### What this task involves
When you reply, transcribe every line of the data below exactly.
Top of Given data
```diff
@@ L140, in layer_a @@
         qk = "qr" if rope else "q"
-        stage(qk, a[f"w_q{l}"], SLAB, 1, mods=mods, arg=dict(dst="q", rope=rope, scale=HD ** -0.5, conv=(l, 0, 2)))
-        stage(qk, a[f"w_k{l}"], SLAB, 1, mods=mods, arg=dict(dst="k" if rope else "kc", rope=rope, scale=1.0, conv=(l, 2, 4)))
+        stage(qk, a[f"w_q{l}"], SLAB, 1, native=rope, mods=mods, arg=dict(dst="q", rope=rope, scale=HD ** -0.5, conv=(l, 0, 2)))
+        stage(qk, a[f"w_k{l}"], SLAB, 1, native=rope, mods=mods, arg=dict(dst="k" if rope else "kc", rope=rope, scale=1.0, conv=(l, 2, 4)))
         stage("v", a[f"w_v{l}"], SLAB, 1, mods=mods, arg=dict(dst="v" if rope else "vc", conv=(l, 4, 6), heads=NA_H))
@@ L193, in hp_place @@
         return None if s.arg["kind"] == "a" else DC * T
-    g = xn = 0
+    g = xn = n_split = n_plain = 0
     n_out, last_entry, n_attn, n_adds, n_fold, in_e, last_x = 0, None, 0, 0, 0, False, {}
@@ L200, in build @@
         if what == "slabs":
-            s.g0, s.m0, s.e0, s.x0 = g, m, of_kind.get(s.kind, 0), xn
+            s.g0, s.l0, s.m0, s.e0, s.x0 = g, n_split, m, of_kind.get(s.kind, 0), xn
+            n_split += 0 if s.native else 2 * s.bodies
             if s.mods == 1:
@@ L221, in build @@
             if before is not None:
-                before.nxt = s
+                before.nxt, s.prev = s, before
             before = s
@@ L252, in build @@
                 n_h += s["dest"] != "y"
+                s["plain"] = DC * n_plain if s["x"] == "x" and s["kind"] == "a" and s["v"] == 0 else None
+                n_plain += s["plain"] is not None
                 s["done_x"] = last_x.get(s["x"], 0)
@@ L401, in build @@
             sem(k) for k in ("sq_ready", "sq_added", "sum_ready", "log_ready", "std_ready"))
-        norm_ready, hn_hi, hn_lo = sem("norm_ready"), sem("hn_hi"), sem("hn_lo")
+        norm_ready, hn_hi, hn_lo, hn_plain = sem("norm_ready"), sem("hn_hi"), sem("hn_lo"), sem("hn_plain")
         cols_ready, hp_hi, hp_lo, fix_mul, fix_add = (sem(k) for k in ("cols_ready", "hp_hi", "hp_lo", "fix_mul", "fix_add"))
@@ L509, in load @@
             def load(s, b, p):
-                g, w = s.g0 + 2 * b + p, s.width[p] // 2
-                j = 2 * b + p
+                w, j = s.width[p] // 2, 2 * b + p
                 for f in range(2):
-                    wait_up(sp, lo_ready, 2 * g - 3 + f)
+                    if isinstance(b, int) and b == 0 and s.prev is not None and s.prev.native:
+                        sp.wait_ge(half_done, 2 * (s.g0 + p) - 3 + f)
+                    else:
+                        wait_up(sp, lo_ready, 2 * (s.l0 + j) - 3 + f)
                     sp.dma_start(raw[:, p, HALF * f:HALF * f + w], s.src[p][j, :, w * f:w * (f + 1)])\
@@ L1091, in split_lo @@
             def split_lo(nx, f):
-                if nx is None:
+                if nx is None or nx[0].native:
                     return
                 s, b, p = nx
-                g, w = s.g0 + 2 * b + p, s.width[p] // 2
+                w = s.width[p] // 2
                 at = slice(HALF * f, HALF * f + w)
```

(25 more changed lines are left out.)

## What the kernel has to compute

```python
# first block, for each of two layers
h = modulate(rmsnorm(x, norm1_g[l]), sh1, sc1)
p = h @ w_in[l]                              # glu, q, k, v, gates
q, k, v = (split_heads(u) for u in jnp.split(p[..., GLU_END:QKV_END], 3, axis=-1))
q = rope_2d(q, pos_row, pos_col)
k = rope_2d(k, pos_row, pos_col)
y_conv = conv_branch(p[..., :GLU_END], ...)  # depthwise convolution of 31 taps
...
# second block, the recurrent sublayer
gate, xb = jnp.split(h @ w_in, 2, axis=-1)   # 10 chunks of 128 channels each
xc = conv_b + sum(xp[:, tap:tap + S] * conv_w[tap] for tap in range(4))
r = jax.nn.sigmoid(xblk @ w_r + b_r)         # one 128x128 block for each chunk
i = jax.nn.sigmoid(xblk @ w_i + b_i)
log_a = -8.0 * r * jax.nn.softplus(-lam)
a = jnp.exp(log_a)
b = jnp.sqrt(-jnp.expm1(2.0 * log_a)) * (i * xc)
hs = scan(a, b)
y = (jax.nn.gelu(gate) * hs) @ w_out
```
Bottom of Given data
### Answer to the exercise
```diff
@@ L140, in layer_a @@
         qk = "qr" if rope else "q"
-        stage(qk, a[f"w_q{l}"], SLAB, 1, mods=mods, arg=dict(dst="q", rope=rope, scale=HD ** -0.5, conv=(l, 0, 2)))
-        stage(qk, a[f"w_k{l}"], SLAB, 1, mods=mods, arg=dict(dst="k" if rope else "kc", rope=rope, scale=1.0, conv=(l, 2, 4)))
+        stage(qk, a[f"w_q{l}"], SLAB, 1, native=rope, mods=mods, arg=dict(dst="q", rope=rope, scale=HD ** -0.5, conv=(l, 0, 2)))
+        stage(qk, a[f"w_k{l}"], SLAB, 1, native=rope, mods=mods, arg=dict(dst="k" if rope else "kc", rope=rope, scale=1.0, conv=(l, 2, 4)))
         stage("v", a[f"w_v{l}"], SLAB, 1, mods=mods, arg=dict(dst="v" if rope else "vc", conv=(l, 4, 6), heads=NA_H))
@@ L193, in hp_place @@
         return None if s.arg["kind"] == "a" else DC * T
-    g = xn = 0
+    g = xn = n_split = n_plain = 0
     n_out, last_entry, n_attn, n_adds, n_fold, in_e, last_x = 0, None, 0, 0, 0, False, {}
@@ L200, in build @@
         if what == "slabs":
-            s.g0, s.m0, s.e0, s.x0 = g, m, of_kind.get(s.kind, 0), xn
+            s.g0, s.l0, s.m0, s.e0, s.x0 = g, n_split, m, of_kind.get(s.kind, 0), xn
+            n_split += 0 if s.native else 2 * s.bodies
             if s.mods == 1:
@@ L221, in build @@
             if before is not None:
-                before.nxt = s
+                before.nxt, s.prev = s, before
             before = s
@@ L252, in build @@
                 n_h += s["dest"] != "y"
+                s["plain"] = DC * n_plain if s["x"] == "x" and s["kind"] == "a" and s["v"] == 0 else None
+                n_plain += s["plain"] is not None
                 s["done_x"] = last_x.get(s["x"], 0)
@@ L401, in build @@
             sem(k) for k in ("sq_ready", "sq_added", "sum_ready", "log_ready", "std_ready"))
-        norm_ready, hn_hi, hn_lo = sem("norm_ready"), sem("hn_hi"), sem("hn_lo")
+        norm_ready, hn_hi, hn_lo, hn_plain = sem("norm_ready"), sem("hn_hi"), sem("hn_lo"), sem("hn_plain")
         cols_ready, hp_hi, hp_lo, fix_mul, fix_add = (sem(k) for k in ("cols_ready", "hp_hi", "hp_lo", "fix_mul", "fix_add"))
@@ L509, in load @@
             def load(s, b, p):
-                g, w = s.g0 + 2 * b + p, s.width[p] // 2
-                j = 2 * b + p
+                w, j = s.width[p] // 2, 2 * b + p
                 for f in range(2):
-                    wait_up(sp, lo_ready, 2 * g - 3 + f)
+                    if isinstance(b, int) and b == 0 and s.prev is not None and s.prev.native:
+                        sp.wait_ge(half_done, 2 * (s.g0 + p) - 3 + f)
+                    else:
+                        wait_up(sp, lo_ready, 2 * (s.l0 + j) - 3 + f)
                     sp.dma_start(raw[:, p, HALF * f:HALF * f + w], s.src[p][j, :, w * f:w * (f + 1)])\
@@ L1091, in split_lo @@
             def split_lo(nx, f):
-                if nx is None:
+                if nx is None or nx[0].native:
                     return
                 s, b, p = nx
-                g, w = s.g0 + 2 * b + p, s.width[p] // 2
+                w = s.width[p] // 2
                 at = slice(HALF * f, HALF * f + w)
```

(25 more changed lines are left out.)

## What the kernel has to compute

```python
# first block, for each of two layers
h = modulate(rmsnorm(x, norm1_g[l]), sh1, sc1)
p = h @ w_in[l]                              # glu, q, k, v, gates
q, k, v = (split_heads(u) for u in jnp.split(p[..., GLU_END:QKV_END], 3, axis=-1))
q = rope_2d(q, pos_row, pos_col)
k = rope_2d(k, pos_row, pos_col)
y_conv = conv_branch(p[..., :GLU_END], ...)  # depthwise convolution of 31 taps
...
# second block, the recurrent sublayer
gate, xb = jnp.split(h @ w_in, 2, axis=-1)   # 10 chunks of 128 channels each
xc = conv_b + sum(xp[:, tap:tap + S] * conv_w[tap] for tap in range(4))
r = jax.nn.sigmoid(xblk @ w_r + b_r)         # one 128x128 block for each chunk
i = jax.nn.sigmoid(xblk @ w_i + b_i)
log_a = -8.0 * r * jax.nn.softplus(-lam)
a = jnp.exp(log_a)
b = jnp.sqrt(-jnp.expm1(2.0 * log_a)) * (i * xc)
hs = scan(a, b)
y = (jax.nn.gelu(gate) * hs) @ w_out
```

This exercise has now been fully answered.